GIVEN RECORDS Start Marker
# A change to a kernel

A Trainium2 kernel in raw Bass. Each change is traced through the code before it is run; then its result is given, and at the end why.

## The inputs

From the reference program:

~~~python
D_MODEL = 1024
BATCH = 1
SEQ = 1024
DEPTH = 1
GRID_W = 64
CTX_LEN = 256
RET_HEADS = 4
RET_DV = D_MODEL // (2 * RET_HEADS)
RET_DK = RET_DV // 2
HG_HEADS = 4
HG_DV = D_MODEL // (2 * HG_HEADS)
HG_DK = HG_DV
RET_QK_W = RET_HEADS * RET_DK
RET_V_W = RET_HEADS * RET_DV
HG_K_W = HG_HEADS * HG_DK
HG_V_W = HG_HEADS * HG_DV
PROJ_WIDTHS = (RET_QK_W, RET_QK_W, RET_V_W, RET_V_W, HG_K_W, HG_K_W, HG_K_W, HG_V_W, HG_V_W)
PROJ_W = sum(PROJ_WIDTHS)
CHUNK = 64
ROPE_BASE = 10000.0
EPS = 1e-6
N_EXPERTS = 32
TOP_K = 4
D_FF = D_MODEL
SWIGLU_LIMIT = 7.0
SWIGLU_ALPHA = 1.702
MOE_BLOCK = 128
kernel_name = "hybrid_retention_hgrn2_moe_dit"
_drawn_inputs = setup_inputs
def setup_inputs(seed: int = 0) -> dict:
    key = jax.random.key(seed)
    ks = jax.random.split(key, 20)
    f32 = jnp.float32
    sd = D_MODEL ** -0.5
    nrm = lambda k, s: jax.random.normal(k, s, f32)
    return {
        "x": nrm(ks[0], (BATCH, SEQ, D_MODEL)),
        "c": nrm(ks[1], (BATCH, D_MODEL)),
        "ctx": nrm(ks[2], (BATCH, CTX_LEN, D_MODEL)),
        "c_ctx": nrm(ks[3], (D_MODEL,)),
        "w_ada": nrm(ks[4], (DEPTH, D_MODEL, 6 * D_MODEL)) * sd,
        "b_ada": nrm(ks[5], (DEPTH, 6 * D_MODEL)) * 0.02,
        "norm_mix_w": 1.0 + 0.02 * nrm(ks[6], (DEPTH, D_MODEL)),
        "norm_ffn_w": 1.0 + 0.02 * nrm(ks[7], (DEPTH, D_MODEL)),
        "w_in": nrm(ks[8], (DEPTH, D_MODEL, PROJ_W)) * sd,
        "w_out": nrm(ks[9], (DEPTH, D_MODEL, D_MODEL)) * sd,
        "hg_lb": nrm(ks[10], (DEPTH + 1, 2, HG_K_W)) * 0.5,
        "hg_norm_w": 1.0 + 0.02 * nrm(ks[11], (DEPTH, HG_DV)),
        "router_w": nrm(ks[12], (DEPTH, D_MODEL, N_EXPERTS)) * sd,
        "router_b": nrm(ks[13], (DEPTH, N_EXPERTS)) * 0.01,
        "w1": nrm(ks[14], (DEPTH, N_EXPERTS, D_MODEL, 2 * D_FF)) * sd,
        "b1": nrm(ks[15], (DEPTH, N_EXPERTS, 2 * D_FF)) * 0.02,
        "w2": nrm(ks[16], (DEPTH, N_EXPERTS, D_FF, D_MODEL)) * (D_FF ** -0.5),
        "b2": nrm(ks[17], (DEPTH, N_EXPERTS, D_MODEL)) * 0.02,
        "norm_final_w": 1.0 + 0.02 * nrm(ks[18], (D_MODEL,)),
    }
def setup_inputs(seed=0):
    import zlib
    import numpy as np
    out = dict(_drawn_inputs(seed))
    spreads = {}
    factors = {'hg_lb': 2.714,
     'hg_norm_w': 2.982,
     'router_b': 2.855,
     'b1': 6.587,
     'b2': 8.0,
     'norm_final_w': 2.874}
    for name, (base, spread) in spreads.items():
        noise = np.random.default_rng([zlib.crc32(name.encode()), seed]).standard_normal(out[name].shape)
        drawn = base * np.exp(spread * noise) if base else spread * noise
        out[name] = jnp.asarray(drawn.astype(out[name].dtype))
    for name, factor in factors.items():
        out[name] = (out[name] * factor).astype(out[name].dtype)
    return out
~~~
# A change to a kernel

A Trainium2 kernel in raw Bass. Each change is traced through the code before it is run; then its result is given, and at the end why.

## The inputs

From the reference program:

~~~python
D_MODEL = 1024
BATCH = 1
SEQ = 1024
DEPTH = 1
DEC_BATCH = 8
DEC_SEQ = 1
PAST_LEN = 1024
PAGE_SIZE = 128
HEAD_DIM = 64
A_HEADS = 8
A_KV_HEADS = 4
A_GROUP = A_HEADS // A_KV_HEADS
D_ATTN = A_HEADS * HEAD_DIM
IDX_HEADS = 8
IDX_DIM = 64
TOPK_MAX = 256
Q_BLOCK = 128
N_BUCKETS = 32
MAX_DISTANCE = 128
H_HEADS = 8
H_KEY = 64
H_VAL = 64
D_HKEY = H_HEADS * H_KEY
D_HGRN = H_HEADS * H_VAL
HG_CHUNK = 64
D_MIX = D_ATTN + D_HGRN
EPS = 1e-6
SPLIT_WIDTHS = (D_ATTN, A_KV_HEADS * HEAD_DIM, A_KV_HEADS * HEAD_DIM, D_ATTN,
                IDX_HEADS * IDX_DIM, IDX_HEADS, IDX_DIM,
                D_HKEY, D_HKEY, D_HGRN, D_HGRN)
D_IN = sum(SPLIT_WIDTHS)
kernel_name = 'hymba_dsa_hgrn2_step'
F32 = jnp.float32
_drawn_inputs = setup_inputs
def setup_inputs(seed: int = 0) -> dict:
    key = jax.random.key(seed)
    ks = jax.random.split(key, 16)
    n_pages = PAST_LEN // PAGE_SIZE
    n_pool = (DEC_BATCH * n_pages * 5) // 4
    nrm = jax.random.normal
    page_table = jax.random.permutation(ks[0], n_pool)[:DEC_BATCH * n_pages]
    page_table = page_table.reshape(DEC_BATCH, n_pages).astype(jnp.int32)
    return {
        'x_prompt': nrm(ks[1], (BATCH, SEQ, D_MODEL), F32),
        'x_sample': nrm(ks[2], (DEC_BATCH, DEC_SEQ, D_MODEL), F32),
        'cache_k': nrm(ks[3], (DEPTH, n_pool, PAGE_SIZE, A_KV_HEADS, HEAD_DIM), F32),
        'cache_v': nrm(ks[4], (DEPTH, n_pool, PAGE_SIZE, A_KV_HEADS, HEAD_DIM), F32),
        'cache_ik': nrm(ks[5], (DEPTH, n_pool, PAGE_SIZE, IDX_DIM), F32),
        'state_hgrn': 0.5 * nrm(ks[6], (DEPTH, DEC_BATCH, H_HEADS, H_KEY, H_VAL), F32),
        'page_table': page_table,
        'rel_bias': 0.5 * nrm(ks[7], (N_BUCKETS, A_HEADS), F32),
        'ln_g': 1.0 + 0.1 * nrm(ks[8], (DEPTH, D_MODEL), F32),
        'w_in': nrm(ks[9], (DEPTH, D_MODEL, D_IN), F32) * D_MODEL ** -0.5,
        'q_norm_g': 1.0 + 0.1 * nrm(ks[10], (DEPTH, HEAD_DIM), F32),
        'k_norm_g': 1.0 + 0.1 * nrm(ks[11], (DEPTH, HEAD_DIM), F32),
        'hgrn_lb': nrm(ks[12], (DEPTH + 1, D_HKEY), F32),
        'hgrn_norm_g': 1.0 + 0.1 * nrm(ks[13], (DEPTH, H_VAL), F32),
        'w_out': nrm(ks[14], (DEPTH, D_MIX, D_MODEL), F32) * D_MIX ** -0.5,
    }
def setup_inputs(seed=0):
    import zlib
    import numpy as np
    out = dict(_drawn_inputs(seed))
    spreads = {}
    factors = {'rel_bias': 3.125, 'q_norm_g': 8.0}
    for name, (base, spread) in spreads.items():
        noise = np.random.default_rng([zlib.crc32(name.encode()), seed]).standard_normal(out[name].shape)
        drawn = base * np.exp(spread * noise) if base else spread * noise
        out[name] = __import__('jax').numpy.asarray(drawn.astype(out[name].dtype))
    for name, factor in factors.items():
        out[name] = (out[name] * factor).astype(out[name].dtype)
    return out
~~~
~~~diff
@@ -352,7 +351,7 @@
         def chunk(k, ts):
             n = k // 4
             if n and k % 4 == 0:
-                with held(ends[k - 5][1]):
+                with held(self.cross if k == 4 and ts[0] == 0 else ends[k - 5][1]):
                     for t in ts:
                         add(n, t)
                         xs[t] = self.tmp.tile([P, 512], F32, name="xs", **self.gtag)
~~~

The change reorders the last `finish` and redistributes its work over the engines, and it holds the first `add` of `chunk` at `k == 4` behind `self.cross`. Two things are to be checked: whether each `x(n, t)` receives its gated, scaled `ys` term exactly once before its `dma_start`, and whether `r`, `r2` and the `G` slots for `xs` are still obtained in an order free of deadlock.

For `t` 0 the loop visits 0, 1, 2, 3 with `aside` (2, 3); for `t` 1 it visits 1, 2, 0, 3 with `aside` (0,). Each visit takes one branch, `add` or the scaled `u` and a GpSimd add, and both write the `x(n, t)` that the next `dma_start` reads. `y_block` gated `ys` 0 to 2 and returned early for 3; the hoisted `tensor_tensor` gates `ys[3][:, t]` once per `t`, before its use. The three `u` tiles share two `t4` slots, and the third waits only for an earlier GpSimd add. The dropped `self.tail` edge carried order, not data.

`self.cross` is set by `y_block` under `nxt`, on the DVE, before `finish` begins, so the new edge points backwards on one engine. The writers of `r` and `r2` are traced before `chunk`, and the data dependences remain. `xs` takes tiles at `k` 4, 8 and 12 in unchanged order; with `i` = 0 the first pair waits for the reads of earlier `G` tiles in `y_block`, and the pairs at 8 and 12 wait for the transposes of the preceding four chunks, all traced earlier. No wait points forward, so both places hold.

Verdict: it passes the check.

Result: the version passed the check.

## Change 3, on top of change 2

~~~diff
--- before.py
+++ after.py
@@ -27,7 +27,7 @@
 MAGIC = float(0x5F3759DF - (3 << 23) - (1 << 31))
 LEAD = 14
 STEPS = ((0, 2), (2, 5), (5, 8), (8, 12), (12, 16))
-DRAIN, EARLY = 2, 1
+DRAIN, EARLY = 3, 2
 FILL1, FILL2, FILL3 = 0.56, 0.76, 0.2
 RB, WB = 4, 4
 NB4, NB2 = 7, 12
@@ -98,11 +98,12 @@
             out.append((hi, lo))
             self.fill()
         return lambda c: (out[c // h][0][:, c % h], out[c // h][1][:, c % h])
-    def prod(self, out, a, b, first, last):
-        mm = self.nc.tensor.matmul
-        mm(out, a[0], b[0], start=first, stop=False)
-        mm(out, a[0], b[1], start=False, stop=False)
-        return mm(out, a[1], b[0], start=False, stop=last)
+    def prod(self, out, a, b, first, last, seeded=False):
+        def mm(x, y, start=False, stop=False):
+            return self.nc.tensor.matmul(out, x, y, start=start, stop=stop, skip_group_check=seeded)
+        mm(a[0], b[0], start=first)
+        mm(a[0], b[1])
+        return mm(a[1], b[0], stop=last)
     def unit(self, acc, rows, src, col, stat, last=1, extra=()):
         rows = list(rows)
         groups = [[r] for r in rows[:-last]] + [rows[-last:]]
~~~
GIVEN RECORDS End Marker
HOW TO COMPLETE THIS TASK — Look back at the data above. Transcribe exactly the lines starting at the line that contains "The change reorders" and ending at the line that contains "Verdict: it passes the check.".

WRITTEN RESPONSE —
The change reorders the last `finish` and redistributes its work over the engines, and it holds the first `add` of `chunk` at `k == 4` behind `self.cross`. Two things are to be checked: whether each `x(n, t)` receives its gated, scaled `ys` term exactly once before its `dma_start`, and whether `r`, `r2` and the `G` slots for `xs` are still obtained in an order free of deadlock.

For `t` 0 the loop visits 0, 1, 2, 3 with `aside` (2, 3); for `t` 1 it visits 1, 2, 0, 3 with `aside` (0,). Each visit takes one branch, `add` or the scaled `u` and a GpSimd add, and both write the `x(n, t)` that the next `dma_start` reads. `y_block` gated `ys` 0 to 2 and returned early for 3; the hoisted `tensor_tensor` gates `ys[3][:, t]` once per `t`, before its use. The three `u` tiles share two `t4` slots, and the third waits only for an earlier GpSimd add. The dropped `self.tail` edge carried order, not data.

`self.cross` is set by `y_block` under `nxt`, on the DVE, before `finish` begins, so the new edge points backwards on one engine. The writers of `r` and `r2` are traced before `chunk`, and the data dependences remain. `xs` takes tiles at `k` 4, 8 and 12 in unchanged order; with `i` = 0 the first pair waits for the reads of earlier `G` tiles in `y_block`, and the pairs at 8 and 12 wait for the transposes of the preceding four chunks, all traced earlier. No wait points forward, so both places hold.

Verdict: it passes the check.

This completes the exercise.